* **Stored records**
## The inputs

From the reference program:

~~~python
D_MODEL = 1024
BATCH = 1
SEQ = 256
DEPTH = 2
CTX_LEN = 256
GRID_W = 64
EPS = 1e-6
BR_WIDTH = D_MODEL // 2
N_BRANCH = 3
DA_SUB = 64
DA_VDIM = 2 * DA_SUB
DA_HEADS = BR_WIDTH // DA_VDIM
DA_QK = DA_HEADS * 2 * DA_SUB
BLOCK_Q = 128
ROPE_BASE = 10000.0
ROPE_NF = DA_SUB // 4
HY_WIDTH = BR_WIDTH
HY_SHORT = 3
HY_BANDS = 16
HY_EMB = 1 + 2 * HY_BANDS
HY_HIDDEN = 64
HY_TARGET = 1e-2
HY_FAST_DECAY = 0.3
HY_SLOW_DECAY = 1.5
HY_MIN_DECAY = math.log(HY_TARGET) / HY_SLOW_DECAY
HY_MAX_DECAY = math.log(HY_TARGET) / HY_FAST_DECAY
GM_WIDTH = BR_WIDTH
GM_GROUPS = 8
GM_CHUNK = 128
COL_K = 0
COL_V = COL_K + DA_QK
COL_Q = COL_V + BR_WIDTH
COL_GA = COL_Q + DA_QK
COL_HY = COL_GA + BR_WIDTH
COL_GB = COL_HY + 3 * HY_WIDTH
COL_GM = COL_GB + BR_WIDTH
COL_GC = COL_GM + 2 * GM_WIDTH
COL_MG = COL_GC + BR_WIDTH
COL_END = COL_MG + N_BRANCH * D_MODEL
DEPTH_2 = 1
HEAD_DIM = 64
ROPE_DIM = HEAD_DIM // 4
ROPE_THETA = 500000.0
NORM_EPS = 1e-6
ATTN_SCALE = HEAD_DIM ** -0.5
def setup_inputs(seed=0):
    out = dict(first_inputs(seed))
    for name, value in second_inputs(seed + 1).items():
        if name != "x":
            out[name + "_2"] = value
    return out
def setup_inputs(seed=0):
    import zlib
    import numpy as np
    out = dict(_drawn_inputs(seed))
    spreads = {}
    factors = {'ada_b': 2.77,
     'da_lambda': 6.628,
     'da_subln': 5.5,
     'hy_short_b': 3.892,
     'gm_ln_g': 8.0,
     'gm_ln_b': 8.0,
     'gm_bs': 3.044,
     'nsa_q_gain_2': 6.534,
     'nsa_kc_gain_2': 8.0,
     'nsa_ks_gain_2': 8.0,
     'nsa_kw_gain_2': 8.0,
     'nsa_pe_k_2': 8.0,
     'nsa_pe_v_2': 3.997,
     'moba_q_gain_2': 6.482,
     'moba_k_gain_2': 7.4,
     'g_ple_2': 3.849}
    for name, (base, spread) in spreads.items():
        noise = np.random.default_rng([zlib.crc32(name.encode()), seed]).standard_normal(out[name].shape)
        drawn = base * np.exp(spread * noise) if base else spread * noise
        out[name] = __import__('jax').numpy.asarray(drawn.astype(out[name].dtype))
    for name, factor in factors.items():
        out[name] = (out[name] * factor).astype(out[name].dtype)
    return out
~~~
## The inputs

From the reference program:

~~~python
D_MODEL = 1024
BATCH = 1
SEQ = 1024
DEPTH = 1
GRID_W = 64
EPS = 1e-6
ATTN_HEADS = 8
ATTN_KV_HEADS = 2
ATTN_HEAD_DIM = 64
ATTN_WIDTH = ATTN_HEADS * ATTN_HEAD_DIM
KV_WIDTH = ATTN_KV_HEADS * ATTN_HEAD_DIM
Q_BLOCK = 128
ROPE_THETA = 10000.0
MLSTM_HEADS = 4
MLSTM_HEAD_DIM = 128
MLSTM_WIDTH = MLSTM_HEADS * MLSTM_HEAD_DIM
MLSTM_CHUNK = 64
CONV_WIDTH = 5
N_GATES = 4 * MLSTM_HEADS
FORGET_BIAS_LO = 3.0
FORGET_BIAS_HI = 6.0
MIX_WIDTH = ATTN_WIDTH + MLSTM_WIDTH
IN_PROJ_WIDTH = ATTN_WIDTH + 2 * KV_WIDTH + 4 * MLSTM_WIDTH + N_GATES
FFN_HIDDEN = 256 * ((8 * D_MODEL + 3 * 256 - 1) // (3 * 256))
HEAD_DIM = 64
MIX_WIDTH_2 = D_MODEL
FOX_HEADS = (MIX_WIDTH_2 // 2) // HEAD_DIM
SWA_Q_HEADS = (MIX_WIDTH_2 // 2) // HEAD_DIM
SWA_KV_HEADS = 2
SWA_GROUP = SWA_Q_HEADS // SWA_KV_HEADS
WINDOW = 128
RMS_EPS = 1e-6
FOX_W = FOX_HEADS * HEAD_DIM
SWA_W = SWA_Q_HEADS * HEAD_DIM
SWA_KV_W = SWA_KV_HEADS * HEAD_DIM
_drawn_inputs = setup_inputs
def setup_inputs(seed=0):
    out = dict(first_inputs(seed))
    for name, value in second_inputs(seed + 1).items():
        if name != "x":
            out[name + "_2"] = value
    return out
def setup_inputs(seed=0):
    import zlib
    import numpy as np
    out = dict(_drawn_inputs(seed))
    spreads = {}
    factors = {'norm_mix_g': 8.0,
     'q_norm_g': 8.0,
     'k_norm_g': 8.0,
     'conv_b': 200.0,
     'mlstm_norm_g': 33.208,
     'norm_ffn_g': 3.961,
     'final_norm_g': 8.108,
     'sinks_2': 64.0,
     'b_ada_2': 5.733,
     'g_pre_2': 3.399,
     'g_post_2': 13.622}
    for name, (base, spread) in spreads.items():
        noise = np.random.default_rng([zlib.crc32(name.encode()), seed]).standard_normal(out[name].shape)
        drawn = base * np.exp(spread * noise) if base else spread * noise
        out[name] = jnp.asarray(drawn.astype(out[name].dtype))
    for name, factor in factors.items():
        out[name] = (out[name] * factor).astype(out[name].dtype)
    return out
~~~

* **Assigned task**
Could you repeat every record above exactly as it is written?

* **Answer box**
## The inputs

From the reference program:

~~~python
D_MODEL = 1024
BATCH = 1
SEQ = 256
DEPTH = 2
CTX_LEN = 256
GRID_W = 64
EPS = 1e-6
BR_WIDTH = D_MODEL // 2
N_BRANCH = 3
DA_SUB = 64
DA_VDIM = 2 * DA_SUB
DA_HEADS = BR_WIDTH // DA_VDIM
DA_QK = DA_HEADS * 2 * DA_SUB
BLOCK_Q = 128
ROPE_BASE = 10000.0
ROPE_NF = DA_SUB // 4
HY_WIDTH = BR_WIDTH
HY_SHORT = 3
HY_BANDS = 16
HY_EMB = 1 + 2 * HY_BANDS
HY_HIDDEN = 64
HY_TARGET = 1e-2
HY_FAST_DECAY = 0.3
HY_SLOW_DECAY = 1.5
HY_MIN_DECAY = math.log(HY_TARGET) / HY_SLOW_DECAY
HY_MAX_DECAY = math.log(HY_TARGET) / HY_FAST_DECAY
GM_WIDTH = BR_WIDTH
GM_GROUPS = 8
GM_CHUNK = 128
COL_K = 0
COL_V = COL_K + DA_QK
COL_Q = COL_V + BR_WIDTH
COL_GA = COL_Q + DA_QK
COL_HY = COL_GA + BR_WIDTH
COL_GB = COL_HY + 3 * HY_WIDTH
COL_GM = COL_GB + BR_WIDTH
COL_GC = COL_GM + 2 * GM_WIDTH
COL_MG = COL_GC + BR_WIDTH
COL_END = COL_MG + N_BRANCH * D_MODEL
DEPTH_2 = 1
HEAD_DIM = 64
ROPE_DIM = HEAD_DIM // 4
ROPE_THETA = 500000.0
NORM_EPS = 1e-6
ATTN_SCALE = HEAD_DIM ** -0.5
def setup_inputs(seed=0):
    out = dict(first_inputs(seed))
    for name, value in second_inputs(seed + 1).items():
        if name != "x":
            out[name + "_2"] = value
    return out
def setup_inputs(seed=0):
    import zlib
    import numpy as np
    out = dict(_drawn_inputs(seed))
    spreads = {}
    factors = {'ada_b': 2.77,
     'da_lambda': 6.628,
     'da_subln': 5.5,
     'hy_short_b': 3.892,
     'gm_ln_g': 8.0,
     'gm_ln_b': 8.0,
     'gm_bs': 3.044,
     'nsa_q_gain_2': 6.534,
     'nsa_kc_gain_2': 8.0,
     'nsa_ks_gain_2': 8.0,
     'nsa_kw_gain_2': 8.0,
     'nsa_pe_k_2': 8.0,
     'nsa_pe_v_2': 3.997,
     'moba_q_gain_2': 6.482,
     'moba_k_gain_2': 7.4,
     'g_ple_2': 3.849}
    for name, (base, spread) in spreads.items():
        noise = np.random.default_rng([zlib.crc32(name.encode()), seed]).standard_normal(out[name].shape)
        drawn = base * np.exp(spread * noise) if base else spread * noise
        out[name] = __import__('jax').numpy.asarray(drawn.astype(out[name].dtype))
    for name, factor in factors.items():
        out[name] = (out[name] * factor).astype(out[name].dtype)
    return out
~~~
## The inputs

From the reference program:

~~~python
D_MODEL = 1024
BATCH = 1
SEQ = 1024
DEPTH = 1
GRID_W = 64
EPS = 1e-6
ATTN_HEADS = 8
ATTN_KV_HEADS = 2
ATTN_HEAD_DIM = 64
ATTN_WIDTH = ATTN_HEADS * ATTN_HEAD_DIM
KV_WIDTH = ATTN_KV_HEADS * ATTN_HEAD_DIM
Q_BLOCK = 128
ROPE_THETA = 10000.0
MLSTM_HEADS = 4
MLSTM_HEAD_DIM = 128
MLSTM_WIDTH = MLSTM_HEADS * MLSTM_HEAD_DIM
MLSTM_CHUNK = 64
CONV_WIDTH = 5
N_GATES = 4 * MLSTM_HEADS
FORGET_BIAS_LO = 3.0
FORGET_BIAS_HI = 6.0
MIX_WIDTH = ATTN_WIDTH + MLSTM_WIDTH
IN_PROJ_WIDTH = ATTN_WIDTH + 2 * KV_WIDTH + 4 * MLSTM_WIDTH + N_GATES
FFN_HIDDEN = 256 * ((8 * D_MODEL + 3 * 256 - 1) // (3 * 256))
HEAD_DIM = 64
MIX_WIDTH_2 = D_MODEL
FOX_HEADS = (MIX_WIDTH_2 // 2) // HEAD_DIM
SWA_Q_HEADS = (MIX_WIDTH_2 // 2) // HEAD_DIM
SWA_KV_HEADS = 2
SWA_GROUP = SWA_Q_HEADS // SWA_KV_HEADS
WINDOW = 128
RMS_EPS = 1e-6
FOX_W = FOX_HEADS * HEAD_DIM
SWA_W = SWA_Q_HEADS * HEAD_DIM
SWA_KV_W = SWA_KV_HEADS * HEAD_DIM
_drawn_inputs = setup_inputs
def setup_inputs(seed=0):
    out = dict(first_inputs(seed))
    for name, value in second_inputs(seed + 1).items():
        if name != "x":
            out[name + "_2"] = value
    return out
def setup_inputs(seed=0):
    import zlib
    import numpy as np
    out = dict(_drawn_inputs(seed))
    spreads = {}
    factors = {'norm_mix_g': 8.0,
     'q_norm_g': 8.0,
     'k_norm_g': 8.0,
     'conv_b': 200.0,
     'mlstm_norm_g': 33.208,
     'norm_ffn_g': 3.961,
     'final_norm_g': 8.108,
     'sinks_2': 64.0,
     'b_ada_2': 5.733,
     'g_pre_2': 3.399,
     'g_post_2': 13.622}
    for name, (base, spread) in spreads.items():
        noise = np.random.default_rng([zlib.crc32(name.encode()), seed]).standard_normal(out[name].shape)
        drawn = base * np.exp(spread * noise) if base else spread * noise
        out[name] = jnp.asarray(drawn.astype(out[name].dtype))
    for name, factor in factors.items():
        out[name] = (out[name] * factor).astype(out[name].dtype)
    return out
~~~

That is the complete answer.